╭─ INPUT FOR THIS TASK

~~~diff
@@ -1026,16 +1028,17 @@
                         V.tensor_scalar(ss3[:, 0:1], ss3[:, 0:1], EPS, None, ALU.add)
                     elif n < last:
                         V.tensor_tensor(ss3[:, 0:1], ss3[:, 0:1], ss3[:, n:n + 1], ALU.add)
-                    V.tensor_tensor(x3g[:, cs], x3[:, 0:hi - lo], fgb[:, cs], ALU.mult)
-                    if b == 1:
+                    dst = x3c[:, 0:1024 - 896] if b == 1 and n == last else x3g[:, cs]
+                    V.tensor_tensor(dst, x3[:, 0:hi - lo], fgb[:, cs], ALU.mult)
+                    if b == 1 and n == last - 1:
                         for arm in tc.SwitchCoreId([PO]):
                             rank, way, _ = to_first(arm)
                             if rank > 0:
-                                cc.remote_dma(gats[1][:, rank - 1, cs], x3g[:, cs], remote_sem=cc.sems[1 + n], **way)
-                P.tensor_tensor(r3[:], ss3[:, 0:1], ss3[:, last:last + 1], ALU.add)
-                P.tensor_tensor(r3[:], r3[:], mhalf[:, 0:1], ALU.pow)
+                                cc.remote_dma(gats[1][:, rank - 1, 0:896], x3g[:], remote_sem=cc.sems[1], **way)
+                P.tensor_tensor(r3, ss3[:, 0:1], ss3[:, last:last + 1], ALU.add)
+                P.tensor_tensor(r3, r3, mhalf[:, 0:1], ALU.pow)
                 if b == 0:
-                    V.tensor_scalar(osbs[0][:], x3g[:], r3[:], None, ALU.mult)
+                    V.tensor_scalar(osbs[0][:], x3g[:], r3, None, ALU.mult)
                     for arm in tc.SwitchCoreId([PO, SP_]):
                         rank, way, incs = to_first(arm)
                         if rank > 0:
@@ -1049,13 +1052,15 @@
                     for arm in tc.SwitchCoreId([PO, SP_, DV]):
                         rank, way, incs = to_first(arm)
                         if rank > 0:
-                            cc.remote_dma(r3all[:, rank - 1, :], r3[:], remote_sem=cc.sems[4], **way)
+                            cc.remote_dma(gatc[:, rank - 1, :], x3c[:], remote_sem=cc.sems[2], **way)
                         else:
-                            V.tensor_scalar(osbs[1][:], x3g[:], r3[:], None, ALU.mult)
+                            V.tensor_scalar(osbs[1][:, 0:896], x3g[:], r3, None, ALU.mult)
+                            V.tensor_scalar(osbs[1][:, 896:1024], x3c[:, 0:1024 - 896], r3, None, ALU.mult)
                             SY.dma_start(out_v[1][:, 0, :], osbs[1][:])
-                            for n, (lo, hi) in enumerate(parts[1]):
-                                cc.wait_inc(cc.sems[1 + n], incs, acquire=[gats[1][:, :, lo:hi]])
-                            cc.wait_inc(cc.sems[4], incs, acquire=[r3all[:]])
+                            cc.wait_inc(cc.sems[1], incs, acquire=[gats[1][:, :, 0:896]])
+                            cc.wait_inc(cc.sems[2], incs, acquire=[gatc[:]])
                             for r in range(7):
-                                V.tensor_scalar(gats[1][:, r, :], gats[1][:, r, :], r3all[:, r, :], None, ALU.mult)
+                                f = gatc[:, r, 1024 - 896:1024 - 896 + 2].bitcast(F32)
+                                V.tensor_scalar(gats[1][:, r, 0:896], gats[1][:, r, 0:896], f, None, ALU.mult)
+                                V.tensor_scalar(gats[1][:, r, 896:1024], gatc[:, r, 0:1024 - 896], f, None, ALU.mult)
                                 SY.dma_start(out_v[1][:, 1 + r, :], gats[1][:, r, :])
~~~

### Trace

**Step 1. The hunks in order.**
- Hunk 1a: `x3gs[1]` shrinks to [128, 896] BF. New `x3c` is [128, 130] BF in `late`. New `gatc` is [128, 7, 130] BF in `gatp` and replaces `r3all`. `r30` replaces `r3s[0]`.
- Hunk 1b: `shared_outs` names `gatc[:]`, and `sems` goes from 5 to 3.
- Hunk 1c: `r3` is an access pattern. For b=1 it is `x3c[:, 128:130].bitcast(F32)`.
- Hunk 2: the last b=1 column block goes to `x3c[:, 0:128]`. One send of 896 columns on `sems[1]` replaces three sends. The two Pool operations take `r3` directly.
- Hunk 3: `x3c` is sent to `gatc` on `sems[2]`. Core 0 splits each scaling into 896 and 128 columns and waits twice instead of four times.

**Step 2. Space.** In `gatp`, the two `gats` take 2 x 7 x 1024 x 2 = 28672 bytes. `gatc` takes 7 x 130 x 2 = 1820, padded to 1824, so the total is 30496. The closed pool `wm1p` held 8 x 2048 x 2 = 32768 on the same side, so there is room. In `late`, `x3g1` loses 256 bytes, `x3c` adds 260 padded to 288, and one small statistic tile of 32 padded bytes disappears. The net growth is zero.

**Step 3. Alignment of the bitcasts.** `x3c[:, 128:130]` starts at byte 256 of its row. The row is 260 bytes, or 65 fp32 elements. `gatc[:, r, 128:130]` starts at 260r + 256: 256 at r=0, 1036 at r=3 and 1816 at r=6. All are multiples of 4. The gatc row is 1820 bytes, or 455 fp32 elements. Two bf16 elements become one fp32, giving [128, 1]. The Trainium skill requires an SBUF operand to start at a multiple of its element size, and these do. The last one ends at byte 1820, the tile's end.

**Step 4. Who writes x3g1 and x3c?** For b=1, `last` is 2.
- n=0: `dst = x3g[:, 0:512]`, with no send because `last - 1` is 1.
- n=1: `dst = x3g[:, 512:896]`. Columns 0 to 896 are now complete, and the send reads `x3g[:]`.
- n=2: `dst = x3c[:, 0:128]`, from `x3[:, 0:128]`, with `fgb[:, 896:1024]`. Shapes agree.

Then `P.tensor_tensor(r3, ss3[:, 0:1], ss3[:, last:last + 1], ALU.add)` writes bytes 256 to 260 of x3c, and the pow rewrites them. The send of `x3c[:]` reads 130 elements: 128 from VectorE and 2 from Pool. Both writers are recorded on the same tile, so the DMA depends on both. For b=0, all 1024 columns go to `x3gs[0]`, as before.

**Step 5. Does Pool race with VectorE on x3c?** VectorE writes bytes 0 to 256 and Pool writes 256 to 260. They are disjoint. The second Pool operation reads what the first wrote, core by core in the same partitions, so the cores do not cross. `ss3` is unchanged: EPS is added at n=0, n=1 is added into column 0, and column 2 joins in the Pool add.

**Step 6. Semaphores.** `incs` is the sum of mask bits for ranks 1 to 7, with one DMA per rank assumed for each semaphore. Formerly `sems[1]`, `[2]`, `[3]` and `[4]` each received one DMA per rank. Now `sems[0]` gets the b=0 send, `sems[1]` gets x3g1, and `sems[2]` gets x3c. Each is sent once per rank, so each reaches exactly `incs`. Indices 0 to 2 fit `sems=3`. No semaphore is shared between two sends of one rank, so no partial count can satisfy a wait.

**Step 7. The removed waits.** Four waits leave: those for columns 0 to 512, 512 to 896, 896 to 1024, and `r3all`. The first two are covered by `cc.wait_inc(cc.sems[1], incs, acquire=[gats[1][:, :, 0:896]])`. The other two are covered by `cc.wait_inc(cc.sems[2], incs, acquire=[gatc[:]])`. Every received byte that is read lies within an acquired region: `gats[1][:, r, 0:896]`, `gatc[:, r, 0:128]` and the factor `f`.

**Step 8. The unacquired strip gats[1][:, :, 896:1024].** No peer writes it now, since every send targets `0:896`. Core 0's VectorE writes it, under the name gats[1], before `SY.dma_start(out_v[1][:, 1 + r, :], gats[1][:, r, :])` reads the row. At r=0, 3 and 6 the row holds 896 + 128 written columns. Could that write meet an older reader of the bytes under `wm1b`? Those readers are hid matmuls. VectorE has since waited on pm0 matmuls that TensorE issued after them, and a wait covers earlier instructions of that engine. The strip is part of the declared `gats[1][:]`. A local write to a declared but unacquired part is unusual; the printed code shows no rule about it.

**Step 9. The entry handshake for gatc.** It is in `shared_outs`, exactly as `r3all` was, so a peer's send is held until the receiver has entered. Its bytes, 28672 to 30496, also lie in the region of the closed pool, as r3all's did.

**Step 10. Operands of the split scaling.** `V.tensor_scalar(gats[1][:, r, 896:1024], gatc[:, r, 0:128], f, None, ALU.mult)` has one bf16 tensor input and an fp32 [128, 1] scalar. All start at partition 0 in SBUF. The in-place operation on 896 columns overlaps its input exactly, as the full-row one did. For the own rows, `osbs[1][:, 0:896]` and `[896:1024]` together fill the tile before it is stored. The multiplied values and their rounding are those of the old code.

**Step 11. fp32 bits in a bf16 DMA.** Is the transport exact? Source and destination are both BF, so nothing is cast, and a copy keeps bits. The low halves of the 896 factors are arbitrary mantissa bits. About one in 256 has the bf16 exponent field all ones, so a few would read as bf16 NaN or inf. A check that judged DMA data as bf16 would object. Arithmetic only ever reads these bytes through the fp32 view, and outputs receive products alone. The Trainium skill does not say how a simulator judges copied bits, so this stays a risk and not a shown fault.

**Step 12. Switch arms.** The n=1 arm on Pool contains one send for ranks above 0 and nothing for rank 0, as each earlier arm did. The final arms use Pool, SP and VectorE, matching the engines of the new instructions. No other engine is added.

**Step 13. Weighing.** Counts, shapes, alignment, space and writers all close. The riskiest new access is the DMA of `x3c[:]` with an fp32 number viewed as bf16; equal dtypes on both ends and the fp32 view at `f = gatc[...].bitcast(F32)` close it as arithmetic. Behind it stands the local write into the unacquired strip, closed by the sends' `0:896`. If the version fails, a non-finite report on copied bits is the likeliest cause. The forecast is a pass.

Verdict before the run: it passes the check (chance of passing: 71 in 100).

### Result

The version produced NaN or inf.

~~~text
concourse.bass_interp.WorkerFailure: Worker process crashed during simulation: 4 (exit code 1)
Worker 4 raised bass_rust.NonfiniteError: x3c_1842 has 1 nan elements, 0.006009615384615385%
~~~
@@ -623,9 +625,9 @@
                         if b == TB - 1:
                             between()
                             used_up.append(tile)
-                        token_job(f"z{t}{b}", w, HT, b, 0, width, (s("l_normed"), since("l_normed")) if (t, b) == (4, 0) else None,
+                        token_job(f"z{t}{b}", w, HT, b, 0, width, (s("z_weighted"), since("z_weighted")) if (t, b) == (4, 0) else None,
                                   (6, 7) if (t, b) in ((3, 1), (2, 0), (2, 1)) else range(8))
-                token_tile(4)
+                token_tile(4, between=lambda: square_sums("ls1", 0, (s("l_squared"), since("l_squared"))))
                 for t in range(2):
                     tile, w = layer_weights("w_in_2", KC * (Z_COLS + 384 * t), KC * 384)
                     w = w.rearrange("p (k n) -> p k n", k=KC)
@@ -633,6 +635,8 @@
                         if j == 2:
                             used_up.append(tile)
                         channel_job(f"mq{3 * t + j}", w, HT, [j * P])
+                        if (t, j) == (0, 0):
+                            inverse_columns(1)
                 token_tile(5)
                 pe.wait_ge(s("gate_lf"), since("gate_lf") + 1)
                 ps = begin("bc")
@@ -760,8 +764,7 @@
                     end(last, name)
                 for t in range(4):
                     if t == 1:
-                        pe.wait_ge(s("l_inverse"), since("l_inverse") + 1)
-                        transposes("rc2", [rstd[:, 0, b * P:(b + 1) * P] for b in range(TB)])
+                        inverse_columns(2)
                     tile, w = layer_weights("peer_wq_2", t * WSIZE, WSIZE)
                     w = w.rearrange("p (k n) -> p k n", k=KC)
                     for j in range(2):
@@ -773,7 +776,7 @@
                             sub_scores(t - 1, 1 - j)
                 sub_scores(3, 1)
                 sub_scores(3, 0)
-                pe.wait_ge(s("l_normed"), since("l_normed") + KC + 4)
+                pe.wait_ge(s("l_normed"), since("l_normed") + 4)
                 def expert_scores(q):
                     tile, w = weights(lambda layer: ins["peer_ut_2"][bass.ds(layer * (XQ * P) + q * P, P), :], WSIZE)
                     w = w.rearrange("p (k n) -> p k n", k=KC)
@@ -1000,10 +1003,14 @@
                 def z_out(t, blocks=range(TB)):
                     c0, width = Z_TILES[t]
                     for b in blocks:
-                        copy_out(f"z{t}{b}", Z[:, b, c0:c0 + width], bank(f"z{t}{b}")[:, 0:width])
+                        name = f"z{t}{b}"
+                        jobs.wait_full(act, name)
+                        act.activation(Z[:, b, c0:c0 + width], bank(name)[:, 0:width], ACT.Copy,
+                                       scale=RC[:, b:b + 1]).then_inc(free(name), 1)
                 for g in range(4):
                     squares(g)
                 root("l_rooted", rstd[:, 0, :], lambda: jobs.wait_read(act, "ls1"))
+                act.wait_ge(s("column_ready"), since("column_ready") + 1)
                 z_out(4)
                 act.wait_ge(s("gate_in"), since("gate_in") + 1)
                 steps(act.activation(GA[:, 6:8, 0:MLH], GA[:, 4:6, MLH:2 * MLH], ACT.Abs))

╰─

• _WHAT YOU ARE ASKED TO DO_:
Search the records for the string "ranks" and return every line in which it occurs.

• _RESPONSE BOX_:
**Step 6. Semaphores.** `incs` is the sum of mask bits for ranks 1 to 7, with one DMA per rank assumed for each semaphore. Formerly `sems[1]`, `[2]`, `[3]` and `[4]` each received one DMA per rank. Now `sems[0]` gets the b=0 send, `sems[1]` gets x3g1, and `sems[2]` gets x3c. Each is sent once per rank, so each reaches exactly `incs`. Indices 0 to 2 fit `sems=3`. No semaphore is shared between two sends of one rank, so no partial count can satisfy a wait.
**Step 12. Switch arms.** The n=1 arm on Pool contains one send for ranks above 0 and nothing for rank 0, as each earlier arm did. The final arms use Pool, SP and VectorE, matching the engines of the new instructions. No other engine is added.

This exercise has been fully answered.